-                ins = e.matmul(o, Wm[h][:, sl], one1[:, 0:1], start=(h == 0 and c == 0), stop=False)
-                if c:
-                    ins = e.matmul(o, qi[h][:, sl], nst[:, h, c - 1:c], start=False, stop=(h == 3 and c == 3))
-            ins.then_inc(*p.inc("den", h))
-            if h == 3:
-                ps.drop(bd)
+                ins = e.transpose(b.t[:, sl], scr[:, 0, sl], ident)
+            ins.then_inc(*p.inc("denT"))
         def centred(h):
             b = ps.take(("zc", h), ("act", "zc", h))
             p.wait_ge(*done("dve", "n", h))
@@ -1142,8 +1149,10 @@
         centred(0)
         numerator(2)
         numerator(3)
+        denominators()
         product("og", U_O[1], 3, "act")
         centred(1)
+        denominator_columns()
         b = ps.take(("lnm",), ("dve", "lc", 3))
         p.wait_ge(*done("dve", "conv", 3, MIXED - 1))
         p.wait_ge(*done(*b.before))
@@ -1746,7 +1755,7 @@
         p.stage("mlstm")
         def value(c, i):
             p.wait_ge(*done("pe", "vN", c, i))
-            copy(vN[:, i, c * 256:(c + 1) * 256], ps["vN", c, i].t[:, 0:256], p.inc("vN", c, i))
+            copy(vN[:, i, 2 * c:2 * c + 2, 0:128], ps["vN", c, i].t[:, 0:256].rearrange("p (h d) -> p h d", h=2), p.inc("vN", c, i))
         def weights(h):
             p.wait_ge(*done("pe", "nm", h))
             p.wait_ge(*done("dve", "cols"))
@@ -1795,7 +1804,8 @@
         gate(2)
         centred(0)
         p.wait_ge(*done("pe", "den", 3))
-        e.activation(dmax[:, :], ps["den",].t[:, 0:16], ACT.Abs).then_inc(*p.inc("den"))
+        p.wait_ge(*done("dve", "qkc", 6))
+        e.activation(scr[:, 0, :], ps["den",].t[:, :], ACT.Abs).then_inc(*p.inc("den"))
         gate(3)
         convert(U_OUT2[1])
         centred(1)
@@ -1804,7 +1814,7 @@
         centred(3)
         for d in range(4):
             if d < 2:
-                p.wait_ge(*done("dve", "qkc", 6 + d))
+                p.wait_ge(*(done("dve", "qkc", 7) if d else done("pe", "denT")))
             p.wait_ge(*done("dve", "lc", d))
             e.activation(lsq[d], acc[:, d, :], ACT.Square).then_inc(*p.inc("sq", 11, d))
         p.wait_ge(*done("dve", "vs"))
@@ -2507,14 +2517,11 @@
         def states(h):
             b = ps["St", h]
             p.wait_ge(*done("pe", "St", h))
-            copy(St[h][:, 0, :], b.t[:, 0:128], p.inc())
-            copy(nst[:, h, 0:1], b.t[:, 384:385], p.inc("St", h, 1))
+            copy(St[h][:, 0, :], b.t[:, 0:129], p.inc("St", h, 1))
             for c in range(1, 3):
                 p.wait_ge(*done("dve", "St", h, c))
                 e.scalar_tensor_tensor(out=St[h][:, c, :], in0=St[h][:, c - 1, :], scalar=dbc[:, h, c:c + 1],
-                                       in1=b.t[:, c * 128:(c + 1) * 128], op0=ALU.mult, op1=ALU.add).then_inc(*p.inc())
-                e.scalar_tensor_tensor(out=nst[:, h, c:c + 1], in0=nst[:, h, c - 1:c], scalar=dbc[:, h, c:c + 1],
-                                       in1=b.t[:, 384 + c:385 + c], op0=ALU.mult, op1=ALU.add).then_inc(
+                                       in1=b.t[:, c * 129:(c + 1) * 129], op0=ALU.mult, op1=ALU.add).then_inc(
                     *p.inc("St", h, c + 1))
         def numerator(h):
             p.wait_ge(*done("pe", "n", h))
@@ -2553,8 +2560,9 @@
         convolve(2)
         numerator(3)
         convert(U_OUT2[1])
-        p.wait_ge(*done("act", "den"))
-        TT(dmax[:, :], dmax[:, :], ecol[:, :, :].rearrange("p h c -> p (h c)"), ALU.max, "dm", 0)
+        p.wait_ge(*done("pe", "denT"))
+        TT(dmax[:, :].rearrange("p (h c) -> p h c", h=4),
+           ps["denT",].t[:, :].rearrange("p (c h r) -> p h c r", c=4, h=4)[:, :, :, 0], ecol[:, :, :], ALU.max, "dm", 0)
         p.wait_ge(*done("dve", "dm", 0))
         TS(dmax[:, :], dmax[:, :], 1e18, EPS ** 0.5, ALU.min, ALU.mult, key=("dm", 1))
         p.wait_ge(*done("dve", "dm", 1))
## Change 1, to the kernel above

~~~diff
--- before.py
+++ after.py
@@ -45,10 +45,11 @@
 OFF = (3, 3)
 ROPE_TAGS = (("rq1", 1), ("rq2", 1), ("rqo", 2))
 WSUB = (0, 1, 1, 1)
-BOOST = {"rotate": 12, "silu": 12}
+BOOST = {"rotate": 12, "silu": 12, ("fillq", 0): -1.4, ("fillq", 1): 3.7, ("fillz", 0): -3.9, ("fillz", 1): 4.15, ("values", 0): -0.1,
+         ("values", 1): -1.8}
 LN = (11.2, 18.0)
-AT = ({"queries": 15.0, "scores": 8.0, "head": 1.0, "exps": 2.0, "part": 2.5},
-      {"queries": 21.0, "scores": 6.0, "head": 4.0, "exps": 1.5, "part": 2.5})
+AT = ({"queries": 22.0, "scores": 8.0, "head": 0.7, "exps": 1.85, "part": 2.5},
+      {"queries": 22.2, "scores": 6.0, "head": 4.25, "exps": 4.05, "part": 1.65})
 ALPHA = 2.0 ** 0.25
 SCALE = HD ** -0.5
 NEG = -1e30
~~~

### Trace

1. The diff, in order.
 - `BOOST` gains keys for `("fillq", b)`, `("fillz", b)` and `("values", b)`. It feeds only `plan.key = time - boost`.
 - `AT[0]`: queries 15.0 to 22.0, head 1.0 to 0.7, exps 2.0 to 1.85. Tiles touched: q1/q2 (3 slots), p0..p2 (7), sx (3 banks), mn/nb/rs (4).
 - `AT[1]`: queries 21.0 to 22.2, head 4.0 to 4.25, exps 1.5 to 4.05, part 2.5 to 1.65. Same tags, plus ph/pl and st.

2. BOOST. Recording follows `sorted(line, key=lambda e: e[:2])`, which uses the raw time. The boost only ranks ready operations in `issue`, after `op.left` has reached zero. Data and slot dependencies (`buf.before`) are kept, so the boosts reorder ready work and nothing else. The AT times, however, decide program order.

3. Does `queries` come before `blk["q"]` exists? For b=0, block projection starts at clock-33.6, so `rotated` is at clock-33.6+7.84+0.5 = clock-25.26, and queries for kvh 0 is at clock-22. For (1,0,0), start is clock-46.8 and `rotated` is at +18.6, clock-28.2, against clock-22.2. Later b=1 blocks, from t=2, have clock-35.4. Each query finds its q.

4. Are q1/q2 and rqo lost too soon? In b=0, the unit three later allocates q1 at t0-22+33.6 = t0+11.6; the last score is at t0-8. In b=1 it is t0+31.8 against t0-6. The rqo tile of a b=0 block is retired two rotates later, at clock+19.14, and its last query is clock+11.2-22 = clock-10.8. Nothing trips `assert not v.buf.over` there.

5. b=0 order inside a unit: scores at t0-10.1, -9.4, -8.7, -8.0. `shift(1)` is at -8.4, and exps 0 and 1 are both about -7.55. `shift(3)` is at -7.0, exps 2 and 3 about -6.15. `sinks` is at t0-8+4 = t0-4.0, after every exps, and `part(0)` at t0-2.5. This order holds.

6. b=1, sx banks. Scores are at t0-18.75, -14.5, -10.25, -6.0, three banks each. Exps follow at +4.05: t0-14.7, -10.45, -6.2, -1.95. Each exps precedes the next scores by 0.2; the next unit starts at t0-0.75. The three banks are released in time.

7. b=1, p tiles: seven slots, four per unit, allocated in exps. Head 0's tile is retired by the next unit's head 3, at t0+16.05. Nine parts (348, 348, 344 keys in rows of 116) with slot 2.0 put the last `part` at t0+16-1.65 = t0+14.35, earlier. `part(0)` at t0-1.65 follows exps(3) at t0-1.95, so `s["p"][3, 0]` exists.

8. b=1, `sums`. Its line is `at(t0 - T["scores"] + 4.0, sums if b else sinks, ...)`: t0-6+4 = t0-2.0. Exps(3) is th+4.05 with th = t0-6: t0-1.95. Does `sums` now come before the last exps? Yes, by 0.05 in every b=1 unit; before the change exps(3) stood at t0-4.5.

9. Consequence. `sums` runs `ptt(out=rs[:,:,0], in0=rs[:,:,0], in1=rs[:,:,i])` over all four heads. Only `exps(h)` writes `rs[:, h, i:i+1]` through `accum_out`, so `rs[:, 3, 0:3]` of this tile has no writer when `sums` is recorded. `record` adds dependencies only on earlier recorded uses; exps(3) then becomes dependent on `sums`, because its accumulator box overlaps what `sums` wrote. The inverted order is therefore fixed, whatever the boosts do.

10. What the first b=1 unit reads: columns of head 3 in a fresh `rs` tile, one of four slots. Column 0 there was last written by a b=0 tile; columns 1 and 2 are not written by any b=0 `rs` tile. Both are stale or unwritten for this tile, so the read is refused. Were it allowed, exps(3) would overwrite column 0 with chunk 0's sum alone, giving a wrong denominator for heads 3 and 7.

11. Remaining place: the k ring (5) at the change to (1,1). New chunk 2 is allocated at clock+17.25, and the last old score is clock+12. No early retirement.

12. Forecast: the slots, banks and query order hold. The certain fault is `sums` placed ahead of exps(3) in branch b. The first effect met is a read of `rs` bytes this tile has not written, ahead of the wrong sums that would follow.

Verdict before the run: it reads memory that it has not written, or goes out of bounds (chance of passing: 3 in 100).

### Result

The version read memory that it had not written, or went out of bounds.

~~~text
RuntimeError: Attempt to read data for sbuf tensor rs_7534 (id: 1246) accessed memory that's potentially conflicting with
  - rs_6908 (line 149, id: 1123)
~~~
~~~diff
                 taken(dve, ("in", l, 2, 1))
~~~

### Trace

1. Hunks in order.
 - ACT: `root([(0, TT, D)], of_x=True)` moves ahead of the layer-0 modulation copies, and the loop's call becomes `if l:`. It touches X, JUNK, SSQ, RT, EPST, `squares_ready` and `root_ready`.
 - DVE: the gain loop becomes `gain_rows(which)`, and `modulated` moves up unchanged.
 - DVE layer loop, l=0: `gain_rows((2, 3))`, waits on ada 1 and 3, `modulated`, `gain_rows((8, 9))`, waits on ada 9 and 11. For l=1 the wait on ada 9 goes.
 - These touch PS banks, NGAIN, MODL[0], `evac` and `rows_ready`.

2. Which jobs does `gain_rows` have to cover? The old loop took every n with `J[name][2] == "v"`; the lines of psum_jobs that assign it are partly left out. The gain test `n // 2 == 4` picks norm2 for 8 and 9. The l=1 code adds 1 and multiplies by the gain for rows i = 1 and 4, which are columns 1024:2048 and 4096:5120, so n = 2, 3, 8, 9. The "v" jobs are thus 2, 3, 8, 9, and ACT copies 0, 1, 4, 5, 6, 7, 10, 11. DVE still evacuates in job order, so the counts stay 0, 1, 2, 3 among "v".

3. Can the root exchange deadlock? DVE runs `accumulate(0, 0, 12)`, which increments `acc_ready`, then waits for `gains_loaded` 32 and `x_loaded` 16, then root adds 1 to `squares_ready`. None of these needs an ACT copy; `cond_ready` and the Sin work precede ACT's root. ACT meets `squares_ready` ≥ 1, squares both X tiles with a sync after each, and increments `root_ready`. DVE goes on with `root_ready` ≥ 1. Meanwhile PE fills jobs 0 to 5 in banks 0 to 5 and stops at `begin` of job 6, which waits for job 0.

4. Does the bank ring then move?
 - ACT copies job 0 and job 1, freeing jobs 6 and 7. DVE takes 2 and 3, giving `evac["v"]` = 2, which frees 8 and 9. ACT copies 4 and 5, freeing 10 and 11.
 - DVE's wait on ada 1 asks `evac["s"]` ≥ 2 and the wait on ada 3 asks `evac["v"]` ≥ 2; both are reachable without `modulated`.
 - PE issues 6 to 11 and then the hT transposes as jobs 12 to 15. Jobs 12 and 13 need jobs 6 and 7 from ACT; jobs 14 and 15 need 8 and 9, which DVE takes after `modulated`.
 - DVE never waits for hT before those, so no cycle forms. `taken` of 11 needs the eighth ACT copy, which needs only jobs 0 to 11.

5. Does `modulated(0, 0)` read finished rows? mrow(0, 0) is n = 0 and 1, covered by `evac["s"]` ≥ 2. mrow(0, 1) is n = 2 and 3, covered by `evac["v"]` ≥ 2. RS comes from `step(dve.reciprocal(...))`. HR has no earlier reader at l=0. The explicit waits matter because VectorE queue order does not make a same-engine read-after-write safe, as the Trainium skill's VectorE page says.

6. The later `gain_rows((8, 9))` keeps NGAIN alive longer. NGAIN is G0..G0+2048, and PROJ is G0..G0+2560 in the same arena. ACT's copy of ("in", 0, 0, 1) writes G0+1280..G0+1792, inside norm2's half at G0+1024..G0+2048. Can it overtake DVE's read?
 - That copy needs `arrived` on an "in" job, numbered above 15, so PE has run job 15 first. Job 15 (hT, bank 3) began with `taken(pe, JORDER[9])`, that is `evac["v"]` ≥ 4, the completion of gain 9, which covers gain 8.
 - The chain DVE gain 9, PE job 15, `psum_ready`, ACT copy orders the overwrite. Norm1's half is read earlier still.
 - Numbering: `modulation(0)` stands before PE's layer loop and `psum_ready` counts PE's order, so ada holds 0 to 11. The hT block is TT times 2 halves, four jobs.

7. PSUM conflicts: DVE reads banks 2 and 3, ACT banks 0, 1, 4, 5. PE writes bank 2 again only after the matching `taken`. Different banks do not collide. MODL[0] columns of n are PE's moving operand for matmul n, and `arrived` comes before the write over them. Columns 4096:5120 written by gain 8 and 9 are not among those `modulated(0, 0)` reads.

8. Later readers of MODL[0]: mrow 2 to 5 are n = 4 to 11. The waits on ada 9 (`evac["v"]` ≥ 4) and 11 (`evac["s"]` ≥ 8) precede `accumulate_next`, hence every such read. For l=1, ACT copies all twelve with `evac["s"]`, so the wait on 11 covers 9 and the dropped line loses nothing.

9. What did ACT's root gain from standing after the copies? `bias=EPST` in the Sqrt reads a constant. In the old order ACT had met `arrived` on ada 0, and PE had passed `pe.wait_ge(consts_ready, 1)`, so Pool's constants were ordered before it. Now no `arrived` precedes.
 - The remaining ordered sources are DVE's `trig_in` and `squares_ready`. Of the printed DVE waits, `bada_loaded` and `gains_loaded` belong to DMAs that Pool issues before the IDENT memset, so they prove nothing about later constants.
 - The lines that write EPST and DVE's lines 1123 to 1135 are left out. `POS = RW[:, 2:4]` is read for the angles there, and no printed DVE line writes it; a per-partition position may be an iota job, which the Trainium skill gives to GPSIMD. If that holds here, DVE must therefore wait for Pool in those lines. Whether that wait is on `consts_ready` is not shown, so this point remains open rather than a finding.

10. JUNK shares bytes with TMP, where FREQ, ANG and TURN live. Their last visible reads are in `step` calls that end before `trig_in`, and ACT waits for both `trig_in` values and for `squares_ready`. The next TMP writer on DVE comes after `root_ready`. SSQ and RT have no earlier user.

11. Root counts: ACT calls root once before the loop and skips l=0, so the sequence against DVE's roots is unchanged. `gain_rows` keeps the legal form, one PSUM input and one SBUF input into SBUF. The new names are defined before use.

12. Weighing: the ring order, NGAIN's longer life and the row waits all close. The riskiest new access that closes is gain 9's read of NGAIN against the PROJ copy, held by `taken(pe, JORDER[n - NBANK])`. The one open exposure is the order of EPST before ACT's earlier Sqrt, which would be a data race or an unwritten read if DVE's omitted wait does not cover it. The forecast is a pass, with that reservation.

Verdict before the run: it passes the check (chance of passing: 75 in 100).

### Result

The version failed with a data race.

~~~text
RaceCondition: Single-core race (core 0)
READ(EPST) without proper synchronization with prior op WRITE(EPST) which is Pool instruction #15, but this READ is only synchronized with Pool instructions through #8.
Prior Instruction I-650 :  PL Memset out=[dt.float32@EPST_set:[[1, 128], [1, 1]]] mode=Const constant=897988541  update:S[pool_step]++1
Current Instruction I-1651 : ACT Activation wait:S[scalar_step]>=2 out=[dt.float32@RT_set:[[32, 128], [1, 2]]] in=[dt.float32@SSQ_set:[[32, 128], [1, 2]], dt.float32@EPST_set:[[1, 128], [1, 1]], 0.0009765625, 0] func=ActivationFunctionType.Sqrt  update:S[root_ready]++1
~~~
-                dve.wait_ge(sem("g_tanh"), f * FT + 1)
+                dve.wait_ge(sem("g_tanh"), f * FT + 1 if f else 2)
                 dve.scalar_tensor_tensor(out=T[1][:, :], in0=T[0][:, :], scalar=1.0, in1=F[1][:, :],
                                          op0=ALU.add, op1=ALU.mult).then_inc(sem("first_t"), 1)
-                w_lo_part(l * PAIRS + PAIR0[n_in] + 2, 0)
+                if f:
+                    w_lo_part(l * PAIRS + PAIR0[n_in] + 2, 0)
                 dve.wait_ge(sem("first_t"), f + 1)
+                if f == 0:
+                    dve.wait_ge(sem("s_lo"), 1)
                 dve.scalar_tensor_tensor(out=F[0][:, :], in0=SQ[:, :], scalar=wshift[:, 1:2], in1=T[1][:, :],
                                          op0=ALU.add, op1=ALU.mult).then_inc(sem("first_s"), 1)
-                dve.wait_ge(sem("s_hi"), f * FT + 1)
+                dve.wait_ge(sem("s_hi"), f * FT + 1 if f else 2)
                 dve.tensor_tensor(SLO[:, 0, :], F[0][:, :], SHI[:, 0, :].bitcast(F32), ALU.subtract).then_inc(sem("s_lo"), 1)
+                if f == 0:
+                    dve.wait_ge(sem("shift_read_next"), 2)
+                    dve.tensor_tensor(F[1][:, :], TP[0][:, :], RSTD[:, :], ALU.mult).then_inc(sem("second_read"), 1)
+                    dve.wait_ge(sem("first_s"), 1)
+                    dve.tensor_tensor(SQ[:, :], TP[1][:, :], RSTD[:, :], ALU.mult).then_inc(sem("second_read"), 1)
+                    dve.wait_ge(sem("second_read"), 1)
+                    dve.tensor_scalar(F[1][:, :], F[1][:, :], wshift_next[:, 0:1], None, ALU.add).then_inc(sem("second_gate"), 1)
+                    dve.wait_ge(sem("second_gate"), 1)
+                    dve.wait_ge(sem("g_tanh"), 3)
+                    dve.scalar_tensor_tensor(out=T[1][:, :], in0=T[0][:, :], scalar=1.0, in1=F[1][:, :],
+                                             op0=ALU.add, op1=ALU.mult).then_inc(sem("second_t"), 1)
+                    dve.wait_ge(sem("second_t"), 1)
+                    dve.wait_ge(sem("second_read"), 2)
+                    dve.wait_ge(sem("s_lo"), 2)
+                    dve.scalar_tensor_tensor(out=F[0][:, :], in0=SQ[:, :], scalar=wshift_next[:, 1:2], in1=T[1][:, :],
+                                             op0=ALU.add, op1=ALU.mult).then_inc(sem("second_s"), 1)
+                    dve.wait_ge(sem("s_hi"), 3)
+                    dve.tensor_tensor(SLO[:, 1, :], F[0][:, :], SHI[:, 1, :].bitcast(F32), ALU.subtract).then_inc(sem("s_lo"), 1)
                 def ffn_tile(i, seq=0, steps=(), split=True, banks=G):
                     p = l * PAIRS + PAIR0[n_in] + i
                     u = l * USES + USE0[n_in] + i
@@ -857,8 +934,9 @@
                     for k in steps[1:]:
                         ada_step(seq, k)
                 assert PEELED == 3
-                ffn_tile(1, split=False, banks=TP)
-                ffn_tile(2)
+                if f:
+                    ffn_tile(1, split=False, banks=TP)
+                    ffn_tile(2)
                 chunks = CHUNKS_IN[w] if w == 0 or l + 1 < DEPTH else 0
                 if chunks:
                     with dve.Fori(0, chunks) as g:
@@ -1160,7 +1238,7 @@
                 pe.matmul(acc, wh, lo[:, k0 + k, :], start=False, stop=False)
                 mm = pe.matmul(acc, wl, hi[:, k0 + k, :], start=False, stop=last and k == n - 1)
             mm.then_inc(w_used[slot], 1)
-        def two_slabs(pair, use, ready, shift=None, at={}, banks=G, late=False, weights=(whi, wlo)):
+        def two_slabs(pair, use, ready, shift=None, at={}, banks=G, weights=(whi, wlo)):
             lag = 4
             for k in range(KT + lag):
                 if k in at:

——

◆ WHAT TO WORK ON: Using the entries above, give back exactly the line containing "11. Root counts: ACT", the line containing "READ(EPST) without proper", and every line between them, and nothing else.

◆ ANSWER FOR THIS EXERCISE:
11. Root counts: ACT calls root once before the loop and skips l=0, so the sequence against DVE's roots is unchanged. `gain_rows` keeps the legal form, one PSUM input and one SBUF input into SBUF. The new names are defined before use.

12. Weighing: the ring order, NGAIN's longer life and the row waits all close. The riskiest new access that closes is gain 9's read of NGAIN against the PROJ copy, held by `taken(pe, JORDER[n - NBANK])`. The one open exposure is the order of EPST before ACT's earlier Sqrt, which would be a data race or an unwritten read if DVE's omitted wait does not cover it. The forecast is a pass, with that reservation.

Verdict before the run: it passes the check (chance of passing: 75 in 100).

### Result

The version failed with a data race.

~~~text
RaceCondition: Single-core race (core 0)
READ(EPST) without proper synchronization with prior op WRITE(EPST) which is Pool instruction #15, but this READ is only synchronized with Pool instructions through #8.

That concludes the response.